--- Input material ---
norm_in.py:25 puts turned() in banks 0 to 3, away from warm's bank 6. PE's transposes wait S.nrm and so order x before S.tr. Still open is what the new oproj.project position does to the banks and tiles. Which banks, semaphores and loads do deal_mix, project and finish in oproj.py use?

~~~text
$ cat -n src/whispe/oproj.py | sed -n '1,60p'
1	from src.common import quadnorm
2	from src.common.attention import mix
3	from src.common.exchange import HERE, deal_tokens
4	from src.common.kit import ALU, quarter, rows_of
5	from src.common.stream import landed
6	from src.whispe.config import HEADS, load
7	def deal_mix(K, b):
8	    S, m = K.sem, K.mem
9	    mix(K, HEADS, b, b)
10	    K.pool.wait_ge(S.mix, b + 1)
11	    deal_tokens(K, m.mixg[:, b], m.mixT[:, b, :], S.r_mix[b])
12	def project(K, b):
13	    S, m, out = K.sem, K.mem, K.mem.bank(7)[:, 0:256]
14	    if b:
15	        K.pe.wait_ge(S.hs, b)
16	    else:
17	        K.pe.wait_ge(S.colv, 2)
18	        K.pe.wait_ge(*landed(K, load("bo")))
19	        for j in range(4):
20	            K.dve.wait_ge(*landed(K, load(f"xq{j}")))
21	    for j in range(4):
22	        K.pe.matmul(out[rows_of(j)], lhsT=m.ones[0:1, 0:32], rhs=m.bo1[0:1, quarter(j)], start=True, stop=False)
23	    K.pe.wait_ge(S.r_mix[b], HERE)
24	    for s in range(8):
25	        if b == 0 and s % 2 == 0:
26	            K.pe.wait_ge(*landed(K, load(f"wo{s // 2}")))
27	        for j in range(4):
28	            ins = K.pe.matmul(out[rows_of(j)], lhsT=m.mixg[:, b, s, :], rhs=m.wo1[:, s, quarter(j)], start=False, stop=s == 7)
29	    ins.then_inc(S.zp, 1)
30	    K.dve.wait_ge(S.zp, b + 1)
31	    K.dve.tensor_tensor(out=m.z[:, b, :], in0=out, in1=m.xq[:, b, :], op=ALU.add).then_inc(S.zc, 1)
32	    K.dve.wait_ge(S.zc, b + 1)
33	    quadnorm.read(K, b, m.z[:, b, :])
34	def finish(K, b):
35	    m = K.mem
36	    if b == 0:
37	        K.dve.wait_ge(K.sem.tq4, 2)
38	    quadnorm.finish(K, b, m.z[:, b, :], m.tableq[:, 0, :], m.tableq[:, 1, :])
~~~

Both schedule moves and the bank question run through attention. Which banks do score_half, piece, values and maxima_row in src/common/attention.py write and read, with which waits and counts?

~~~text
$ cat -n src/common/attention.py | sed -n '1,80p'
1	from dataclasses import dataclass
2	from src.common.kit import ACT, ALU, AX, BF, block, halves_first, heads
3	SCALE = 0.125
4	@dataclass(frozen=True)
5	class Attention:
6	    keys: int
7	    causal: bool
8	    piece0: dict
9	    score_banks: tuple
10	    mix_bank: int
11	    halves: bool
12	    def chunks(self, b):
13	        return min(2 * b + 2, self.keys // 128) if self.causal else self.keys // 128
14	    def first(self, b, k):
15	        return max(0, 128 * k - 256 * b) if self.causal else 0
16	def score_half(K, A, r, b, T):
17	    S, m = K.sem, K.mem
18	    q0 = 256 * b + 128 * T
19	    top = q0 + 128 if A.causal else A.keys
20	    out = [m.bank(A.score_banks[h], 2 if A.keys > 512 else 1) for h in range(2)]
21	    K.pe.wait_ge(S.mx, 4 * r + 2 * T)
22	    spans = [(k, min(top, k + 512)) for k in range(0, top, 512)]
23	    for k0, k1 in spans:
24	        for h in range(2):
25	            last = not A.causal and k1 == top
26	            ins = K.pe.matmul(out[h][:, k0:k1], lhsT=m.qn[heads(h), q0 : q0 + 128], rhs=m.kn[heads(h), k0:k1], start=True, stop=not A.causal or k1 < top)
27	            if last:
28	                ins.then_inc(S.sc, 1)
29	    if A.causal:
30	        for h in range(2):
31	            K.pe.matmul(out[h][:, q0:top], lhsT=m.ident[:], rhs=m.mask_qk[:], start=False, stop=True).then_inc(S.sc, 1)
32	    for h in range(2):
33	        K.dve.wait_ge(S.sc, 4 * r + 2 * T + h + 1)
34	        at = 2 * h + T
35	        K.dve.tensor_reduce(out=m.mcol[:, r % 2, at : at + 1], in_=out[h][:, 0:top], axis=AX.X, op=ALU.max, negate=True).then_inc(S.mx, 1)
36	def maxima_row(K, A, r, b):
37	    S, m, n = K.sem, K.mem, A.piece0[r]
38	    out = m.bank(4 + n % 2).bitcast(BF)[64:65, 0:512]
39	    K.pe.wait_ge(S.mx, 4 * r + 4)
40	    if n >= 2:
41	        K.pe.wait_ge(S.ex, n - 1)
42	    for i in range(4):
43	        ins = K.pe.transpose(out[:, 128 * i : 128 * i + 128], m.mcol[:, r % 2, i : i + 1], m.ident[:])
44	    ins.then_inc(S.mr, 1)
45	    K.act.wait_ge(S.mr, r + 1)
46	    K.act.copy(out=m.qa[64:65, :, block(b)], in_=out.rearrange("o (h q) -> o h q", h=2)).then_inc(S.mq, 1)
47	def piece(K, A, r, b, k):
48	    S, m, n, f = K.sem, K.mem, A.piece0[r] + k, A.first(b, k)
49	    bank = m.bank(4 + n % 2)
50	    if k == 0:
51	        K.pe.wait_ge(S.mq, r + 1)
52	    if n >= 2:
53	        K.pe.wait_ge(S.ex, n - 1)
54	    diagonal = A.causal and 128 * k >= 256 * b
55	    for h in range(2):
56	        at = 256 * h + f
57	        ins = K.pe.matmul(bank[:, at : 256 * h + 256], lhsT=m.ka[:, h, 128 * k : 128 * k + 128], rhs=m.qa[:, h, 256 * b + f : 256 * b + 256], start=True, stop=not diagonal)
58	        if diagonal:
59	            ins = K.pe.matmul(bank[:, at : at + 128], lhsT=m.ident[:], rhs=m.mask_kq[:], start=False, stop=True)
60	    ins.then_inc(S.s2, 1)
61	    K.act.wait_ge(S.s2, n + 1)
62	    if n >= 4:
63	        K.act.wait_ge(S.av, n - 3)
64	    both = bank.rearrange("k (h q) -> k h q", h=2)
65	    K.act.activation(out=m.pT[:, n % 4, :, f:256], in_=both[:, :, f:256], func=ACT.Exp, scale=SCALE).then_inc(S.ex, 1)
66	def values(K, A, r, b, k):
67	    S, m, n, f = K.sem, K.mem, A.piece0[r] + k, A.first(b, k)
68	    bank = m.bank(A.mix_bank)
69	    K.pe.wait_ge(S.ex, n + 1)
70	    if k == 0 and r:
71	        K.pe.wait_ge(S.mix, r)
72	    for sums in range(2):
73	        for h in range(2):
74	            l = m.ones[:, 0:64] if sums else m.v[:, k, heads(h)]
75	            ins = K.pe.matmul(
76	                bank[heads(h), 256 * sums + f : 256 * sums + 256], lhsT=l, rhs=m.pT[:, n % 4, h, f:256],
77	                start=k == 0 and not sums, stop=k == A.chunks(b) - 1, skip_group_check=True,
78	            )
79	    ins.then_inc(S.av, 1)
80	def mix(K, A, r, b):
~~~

--- Task objective ---
In the listing above, find the line containing "block, halves_first, heads" and the line containing "n % 2).bitcast(BF)[64:65, 0:512]", then quote both, plus every line between them, exactly as written.

--- Exercise result ---
2	from src.common.kit import ACT, ALU, AX, BF, block, halves_first, heads
3	SCALE = 0.125
4	@dataclass(frozen=True)
5	class Attention:
6	    keys: int
7	    causal: bool
8	    piece0: dict
9	    score_banks: tuple
10	    mix_bank: int
11	    halves: bool
12	    def chunks(self, b):
13	        return min(2 * b + 2, self.keys // 128) if self.causal else self.keys // 128
14	    def first(self, b, k):
15	        return max(0, 128 * k - 256 * b) if self.causal else 0
16	def score_half(K, A, r, b, T):
17	    S, m = K.sem, K.mem
18	    q0 = 256 * b + 128 * T
19	    top = q0 + 128 if A.causal else A.keys
20	    out = [m.bank(A.score_banks[h], 2 if A.keys > 512 else 1) for h in range(2)]
21	    K.pe.wait_ge(S.mx, 4 * r + 2 * T)
22	    spans = [(k, min(top, k + 512)) for k in range(0, top, 512)]
23	    for k0, k1 in spans:
24	        for h in range(2):
25	            last = not A.causal and k1 == top
26	            ins = K.pe.matmul(out[h][:, k0:k1], lhsT=m.qn[heads(h), q0 : q0 + 128], rhs=m.kn[heads(h), k0:k1], start=True, stop=not A.causal or k1 < top)
27	            if last:
28	                ins.then_inc(S.sc, 1)
29	    if A.causal:
30	        for h in range(2):
31	            K.pe.matmul(out[h][:, q0:top], lhsT=m.ident[:], rhs=m.mask_qk[:], start=False, stop=True).then_inc(S.sc, 1)
32	    for h in range(2):
33	        K.dve.wait_ge(S.sc, 4 * r + 2 * T + h + 1)
34	        at = 2 * h + T
35	        K.dve.tensor_reduce(out=m.mcol[:, r % 2, at : at + 1], in_=out[h][:, 0:top], axis=AX.X, op=ALU.max, negate=True).then_inc(S.mx, 1)
36	def maxima_row(K, A, r, b):
37	    S, m, n = K.sem, K.mem, A.piece0[r]
38	    out = m.bank(4 + n % 2).bitcast(BF)[64:65, 0:512]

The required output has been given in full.